● **DATASET**

•••

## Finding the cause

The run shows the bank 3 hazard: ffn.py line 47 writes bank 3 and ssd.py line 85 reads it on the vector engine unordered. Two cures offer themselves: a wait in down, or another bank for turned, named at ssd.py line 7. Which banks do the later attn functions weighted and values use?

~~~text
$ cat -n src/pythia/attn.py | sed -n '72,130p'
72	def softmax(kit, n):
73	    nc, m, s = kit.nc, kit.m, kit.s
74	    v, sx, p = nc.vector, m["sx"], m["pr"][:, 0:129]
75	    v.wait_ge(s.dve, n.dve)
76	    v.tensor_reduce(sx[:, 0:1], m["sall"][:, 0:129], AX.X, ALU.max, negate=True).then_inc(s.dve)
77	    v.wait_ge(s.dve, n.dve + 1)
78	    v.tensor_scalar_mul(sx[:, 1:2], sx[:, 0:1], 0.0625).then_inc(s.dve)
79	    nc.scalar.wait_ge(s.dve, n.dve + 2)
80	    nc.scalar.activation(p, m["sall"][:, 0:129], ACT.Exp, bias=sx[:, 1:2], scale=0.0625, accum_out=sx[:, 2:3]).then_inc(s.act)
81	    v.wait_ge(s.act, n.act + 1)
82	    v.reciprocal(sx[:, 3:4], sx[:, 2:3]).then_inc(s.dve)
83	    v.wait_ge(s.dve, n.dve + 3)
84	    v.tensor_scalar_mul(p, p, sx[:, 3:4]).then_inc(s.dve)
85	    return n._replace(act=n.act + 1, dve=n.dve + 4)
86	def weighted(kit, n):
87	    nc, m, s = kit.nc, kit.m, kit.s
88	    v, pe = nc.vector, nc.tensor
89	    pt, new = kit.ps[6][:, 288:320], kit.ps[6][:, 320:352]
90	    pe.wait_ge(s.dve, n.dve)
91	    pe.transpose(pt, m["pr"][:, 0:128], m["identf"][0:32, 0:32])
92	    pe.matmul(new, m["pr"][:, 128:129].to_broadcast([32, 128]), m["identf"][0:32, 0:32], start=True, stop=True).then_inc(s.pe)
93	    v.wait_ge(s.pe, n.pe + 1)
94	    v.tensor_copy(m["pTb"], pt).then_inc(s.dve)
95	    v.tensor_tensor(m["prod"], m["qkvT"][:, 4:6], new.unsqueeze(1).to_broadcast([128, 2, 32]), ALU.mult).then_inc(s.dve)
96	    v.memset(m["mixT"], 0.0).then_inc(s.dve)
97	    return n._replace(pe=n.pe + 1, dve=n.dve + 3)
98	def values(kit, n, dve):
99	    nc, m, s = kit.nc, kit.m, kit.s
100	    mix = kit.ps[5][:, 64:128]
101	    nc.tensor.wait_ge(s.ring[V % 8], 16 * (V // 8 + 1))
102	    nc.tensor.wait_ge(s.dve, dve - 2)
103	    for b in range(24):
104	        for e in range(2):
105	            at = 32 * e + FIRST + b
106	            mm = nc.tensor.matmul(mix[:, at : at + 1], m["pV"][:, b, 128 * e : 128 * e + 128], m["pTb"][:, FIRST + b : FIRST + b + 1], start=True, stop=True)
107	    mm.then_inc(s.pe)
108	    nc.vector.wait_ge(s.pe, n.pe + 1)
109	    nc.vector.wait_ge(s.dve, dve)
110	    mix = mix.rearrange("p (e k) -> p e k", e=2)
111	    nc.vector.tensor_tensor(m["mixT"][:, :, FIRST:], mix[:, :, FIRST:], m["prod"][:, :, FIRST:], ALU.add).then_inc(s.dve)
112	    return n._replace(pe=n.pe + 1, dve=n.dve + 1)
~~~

•••

● **EXERCISE PROMPT**
When you retype the entries above, keep every line identical to the source.

● **ANSWER SECTION**
## Finding the cause

The run shows the bank 3 hazard: ffn.py line 47 writes bank 3 and ssd.py line 85 reads it on the vector engine unordered. Two cures offer themselves: a wait in down, or another bank for turned, named at ssd.py line 7. Which banks do the later attn functions weighted and values use?

~~~text
$ cat -n src/pythia/attn.py | sed -n '72,130p'
72	def softmax(kit, n):
73	    nc, m, s = kit.nc, kit.m, kit.s
74	    v, sx, p = nc.vector, m["sx"], m["pr"][:, 0:129]
75	    v.wait_ge(s.dve, n.dve)
76	    v.tensor_reduce(sx[:, 0:1], m["sall"][:, 0:129], AX.X, ALU.max, negate=True).then_inc(s.dve)
77	    v.wait_ge(s.dve, n.dve + 1)
78	    v.tensor_scalar_mul(sx[:, 1:2], sx[:, 0:1], 0.0625).then_inc(s.dve)
79	    nc.scalar.wait_ge(s.dve, n.dve + 2)
80	    nc.scalar.activation(p, m["sall"][:, 0:129], ACT.Exp, bias=sx[:, 1:2], scale=0.0625, accum_out=sx[:, 2:3]).then_inc(s.act)
81	    v.wait_ge(s.act, n.act + 1)
82	    v.reciprocal(sx[:, 3:4], sx[:, 2:3]).then_inc(s.dve)
83	    v.wait_ge(s.dve, n.dve + 3)
84	    v.tensor_scalar_mul(p, p, sx[:, 3:4]).then_inc(s.dve)
85	    return n._replace(act=n.act + 1, dve=n.dve + 4)
86	def weighted(kit, n):
87	    nc, m, s = kit.nc, kit.m, kit.s
88	    v, pe = nc.vector, nc.tensor
89	    pt, new = kit.ps[6][:, 288:320], kit.ps[6][:, 320:352]
90	    pe.wait_ge(s.dve, n.dve)
91	    pe.transpose(pt, m["pr"][:, 0:128], m["identf"][0:32, 0:32])
92	    pe.matmul(new, m["pr"][:, 128:129].to_broadcast([32, 128]), m["identf"][0:32, 0:32], start=True, stop=True).then_inc(s.pe)
93	    v.wait_ge(s.pe, n.pe + 1)
94	    v.tensor_copy(m["pTb"], pt).then_inc(s.dve)
95	    v.tensor_tensor(m["prod"], m["qkvT"][:, 4:6], new.unsqueeze(1).to_broadcast([128, 2, 32]), ALU.mult).then_inc(s.dve)
96	    v.memset(m["mixT"], 0.0).then_inc(s.dve)
97	    return n._replace(pe=n.pe + 1, dve=n.dve + 3)
98	def values(kit, n, dve):
99	    nc, m, s = kit.nc, kit.m, kit.s
100	    mix = kit.ps[5][:, 64:128]
101	    nc.tensor.wait_ge(s.ring[V % 8], 16 * (V // 8 + 1))
102	    nc.tensor.wait_ge(s.dve, dve - 2)
103	    for b in range(24):
104	        for e in range(2):
105	            at = 32 * e + FIRST + b
106	            mm = nc.tensor.matmul(mix[:, at : at + 1], m["pV"][:, b, 128 * e : 128 * e + 128], m["pTb"][:, FIRST + b : FIRST + b + 1], start=True, stop=True)
107	    mm.then_inc(s.pe)
108	    nc.vector.wait_ge(s.pe, n.pe + 1)
109	    nc.vector.wait_ge(s.dve, dve)
110	    mix = mix.rearrange("p (e k) -> p e k", e=2)
111	    nc.vector.tensor_tensor(m["mixT"][:, :, FIRST:], mix[:, :, FIRST:], m["prod"][:, :, FIRST:], ALU.add).then_inc(s.dve)
112	    return n._replace(pe=n.pe + 1, dve=n.dve + 1)
~~~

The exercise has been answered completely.